Work order> Reading the records below, how many lines contain "carry"? Respond with a number and nothing else.

(Dataset items)
<<<<
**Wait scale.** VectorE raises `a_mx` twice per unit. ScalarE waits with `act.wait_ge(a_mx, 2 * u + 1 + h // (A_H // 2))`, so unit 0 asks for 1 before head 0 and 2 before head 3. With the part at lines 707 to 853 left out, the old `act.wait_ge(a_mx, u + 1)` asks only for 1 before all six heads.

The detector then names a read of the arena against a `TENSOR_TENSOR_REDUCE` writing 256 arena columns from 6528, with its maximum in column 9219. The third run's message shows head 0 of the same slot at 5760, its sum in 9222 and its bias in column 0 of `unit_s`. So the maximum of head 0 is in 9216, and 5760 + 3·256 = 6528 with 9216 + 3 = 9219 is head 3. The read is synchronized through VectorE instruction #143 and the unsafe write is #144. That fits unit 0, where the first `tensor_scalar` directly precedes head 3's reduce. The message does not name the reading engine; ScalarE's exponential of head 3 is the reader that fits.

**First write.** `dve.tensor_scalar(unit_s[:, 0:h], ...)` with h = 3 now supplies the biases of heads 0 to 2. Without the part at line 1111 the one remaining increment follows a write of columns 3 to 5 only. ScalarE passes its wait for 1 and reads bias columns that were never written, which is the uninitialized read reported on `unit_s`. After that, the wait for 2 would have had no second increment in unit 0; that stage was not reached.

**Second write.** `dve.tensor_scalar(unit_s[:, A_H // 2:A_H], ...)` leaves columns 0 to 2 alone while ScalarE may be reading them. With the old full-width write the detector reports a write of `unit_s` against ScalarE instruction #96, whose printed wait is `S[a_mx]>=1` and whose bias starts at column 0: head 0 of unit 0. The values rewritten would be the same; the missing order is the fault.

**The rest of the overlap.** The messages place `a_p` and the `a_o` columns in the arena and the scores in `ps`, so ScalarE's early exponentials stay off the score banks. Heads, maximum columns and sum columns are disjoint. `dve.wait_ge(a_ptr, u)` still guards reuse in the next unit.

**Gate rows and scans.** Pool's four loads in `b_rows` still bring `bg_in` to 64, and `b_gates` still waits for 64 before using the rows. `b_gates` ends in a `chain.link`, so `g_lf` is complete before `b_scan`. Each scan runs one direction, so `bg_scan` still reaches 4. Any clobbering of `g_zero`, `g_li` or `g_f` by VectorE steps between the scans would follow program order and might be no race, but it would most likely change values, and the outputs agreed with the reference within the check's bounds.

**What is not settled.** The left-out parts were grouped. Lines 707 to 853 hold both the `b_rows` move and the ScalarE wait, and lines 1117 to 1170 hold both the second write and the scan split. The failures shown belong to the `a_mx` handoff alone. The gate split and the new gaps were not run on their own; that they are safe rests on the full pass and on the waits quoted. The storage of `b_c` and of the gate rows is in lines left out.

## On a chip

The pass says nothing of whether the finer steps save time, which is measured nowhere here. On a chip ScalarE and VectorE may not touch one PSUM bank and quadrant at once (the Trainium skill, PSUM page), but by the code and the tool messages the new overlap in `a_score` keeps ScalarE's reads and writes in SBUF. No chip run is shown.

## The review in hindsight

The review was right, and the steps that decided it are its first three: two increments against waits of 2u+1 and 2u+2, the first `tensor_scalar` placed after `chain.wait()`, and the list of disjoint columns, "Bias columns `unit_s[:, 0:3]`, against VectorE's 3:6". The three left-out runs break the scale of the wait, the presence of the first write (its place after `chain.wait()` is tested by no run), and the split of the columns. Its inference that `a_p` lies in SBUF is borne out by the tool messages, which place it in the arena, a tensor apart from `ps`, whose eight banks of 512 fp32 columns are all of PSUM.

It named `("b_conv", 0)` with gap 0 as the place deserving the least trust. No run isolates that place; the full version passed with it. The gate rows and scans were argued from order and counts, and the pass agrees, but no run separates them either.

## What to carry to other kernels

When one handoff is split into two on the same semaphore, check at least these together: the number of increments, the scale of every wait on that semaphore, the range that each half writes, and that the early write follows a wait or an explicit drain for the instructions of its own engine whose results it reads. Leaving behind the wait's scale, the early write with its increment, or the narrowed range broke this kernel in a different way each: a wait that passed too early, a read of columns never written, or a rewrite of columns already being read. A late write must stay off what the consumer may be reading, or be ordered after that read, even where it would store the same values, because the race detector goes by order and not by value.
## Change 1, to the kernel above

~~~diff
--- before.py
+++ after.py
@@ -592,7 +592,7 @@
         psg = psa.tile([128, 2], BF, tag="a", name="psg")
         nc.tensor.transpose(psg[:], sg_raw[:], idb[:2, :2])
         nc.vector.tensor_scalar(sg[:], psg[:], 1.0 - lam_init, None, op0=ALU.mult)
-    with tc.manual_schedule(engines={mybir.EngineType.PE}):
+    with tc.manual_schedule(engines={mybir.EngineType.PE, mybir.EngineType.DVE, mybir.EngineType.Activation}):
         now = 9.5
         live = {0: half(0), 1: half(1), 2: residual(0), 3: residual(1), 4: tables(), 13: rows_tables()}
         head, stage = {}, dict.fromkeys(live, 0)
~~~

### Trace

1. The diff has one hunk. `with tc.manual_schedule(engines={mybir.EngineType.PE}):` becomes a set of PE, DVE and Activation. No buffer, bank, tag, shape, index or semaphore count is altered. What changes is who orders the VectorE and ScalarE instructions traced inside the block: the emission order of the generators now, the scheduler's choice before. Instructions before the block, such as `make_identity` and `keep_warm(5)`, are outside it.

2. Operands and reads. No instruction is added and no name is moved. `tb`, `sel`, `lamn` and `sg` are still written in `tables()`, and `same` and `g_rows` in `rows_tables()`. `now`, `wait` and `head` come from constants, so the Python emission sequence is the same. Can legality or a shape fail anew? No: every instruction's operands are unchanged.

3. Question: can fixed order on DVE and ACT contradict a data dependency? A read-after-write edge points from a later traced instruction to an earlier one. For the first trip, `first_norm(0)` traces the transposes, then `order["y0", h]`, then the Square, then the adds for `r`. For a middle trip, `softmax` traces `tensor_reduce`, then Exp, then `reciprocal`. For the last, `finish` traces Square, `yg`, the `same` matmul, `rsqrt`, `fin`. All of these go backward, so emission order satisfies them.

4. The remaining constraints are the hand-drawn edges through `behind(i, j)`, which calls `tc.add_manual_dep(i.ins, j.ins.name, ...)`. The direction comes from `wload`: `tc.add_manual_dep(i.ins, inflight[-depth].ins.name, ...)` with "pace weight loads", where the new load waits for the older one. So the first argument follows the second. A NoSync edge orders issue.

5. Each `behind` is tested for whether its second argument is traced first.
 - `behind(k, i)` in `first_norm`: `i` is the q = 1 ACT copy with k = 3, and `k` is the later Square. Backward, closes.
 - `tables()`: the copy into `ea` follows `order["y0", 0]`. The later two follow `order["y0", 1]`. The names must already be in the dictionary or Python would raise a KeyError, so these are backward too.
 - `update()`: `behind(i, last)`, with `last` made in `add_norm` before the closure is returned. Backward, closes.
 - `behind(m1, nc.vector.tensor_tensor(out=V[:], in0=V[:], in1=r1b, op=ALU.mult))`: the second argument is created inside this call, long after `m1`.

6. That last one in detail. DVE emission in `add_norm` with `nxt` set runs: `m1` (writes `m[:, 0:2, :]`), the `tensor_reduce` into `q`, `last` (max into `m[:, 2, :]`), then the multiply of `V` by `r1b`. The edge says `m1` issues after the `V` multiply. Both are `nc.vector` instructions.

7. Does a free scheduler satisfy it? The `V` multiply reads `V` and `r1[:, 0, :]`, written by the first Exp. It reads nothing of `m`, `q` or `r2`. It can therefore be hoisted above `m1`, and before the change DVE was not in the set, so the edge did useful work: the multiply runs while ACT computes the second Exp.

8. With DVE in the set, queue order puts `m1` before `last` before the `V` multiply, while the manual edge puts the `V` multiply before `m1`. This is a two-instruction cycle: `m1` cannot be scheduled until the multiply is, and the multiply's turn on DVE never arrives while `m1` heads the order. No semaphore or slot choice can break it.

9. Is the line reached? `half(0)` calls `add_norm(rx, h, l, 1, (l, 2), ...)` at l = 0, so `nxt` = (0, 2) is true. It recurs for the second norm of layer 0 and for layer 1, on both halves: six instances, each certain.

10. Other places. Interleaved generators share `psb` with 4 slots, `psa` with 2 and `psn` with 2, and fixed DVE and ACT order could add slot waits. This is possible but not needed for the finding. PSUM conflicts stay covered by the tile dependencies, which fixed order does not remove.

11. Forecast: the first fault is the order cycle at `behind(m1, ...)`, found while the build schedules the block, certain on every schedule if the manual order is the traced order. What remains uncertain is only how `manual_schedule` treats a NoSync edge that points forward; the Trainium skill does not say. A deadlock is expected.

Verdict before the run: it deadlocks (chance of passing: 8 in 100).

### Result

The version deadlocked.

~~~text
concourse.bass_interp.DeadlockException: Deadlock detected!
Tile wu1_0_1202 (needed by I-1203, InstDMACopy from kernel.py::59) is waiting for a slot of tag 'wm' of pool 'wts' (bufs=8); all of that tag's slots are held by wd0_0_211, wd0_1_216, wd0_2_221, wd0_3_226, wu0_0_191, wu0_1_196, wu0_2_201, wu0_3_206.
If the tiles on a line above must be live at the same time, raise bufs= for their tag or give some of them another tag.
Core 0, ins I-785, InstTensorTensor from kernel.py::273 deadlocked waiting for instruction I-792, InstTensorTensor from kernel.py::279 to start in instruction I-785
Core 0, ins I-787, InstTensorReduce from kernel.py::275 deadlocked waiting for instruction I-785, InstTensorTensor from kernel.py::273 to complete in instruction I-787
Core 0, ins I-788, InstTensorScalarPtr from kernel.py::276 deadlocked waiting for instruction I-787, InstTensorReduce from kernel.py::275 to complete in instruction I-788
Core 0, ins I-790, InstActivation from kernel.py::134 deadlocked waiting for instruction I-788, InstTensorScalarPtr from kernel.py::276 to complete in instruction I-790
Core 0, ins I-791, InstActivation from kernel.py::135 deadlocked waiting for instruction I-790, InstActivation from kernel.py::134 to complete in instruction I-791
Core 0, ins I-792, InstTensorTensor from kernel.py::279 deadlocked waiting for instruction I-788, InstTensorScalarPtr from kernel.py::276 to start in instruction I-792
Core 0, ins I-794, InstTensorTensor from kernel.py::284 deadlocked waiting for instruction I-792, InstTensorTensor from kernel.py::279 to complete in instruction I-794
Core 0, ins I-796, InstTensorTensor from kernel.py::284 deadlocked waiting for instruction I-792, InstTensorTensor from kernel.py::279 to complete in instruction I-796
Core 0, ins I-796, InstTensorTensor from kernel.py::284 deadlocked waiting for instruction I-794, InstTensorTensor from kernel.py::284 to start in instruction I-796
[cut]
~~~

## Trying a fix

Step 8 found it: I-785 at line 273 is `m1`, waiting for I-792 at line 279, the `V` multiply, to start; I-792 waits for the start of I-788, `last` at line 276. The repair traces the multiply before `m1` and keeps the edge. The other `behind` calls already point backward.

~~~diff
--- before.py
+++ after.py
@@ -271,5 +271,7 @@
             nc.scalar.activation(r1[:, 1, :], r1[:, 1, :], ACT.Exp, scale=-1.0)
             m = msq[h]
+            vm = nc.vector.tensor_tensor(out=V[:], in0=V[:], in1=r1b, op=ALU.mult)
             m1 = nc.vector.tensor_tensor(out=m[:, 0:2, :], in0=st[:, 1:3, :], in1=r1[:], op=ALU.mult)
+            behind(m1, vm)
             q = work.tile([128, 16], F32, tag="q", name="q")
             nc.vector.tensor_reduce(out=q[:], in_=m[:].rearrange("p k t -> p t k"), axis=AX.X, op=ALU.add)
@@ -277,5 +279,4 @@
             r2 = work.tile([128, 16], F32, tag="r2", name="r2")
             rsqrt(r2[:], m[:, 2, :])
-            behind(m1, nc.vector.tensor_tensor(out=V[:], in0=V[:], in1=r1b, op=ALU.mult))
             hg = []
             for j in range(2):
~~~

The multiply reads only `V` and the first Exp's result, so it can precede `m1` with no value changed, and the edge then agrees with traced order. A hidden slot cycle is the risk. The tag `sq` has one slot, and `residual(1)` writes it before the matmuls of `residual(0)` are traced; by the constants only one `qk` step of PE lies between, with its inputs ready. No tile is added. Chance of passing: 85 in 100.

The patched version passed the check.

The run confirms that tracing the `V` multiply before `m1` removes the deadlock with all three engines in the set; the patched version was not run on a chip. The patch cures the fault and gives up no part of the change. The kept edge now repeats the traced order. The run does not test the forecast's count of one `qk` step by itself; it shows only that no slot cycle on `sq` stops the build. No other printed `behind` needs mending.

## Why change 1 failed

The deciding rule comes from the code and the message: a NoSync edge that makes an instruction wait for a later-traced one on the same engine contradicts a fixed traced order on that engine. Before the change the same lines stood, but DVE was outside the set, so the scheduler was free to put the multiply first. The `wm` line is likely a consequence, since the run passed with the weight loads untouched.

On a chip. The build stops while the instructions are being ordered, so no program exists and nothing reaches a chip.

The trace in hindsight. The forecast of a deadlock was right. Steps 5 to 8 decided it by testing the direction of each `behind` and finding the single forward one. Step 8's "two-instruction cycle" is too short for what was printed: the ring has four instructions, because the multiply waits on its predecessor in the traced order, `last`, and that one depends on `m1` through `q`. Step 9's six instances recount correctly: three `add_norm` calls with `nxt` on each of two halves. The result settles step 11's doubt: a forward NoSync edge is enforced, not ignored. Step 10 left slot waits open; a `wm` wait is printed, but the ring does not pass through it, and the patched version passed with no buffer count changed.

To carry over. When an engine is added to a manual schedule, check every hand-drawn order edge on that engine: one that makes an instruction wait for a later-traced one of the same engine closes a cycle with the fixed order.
>>>>
Result of the task> 2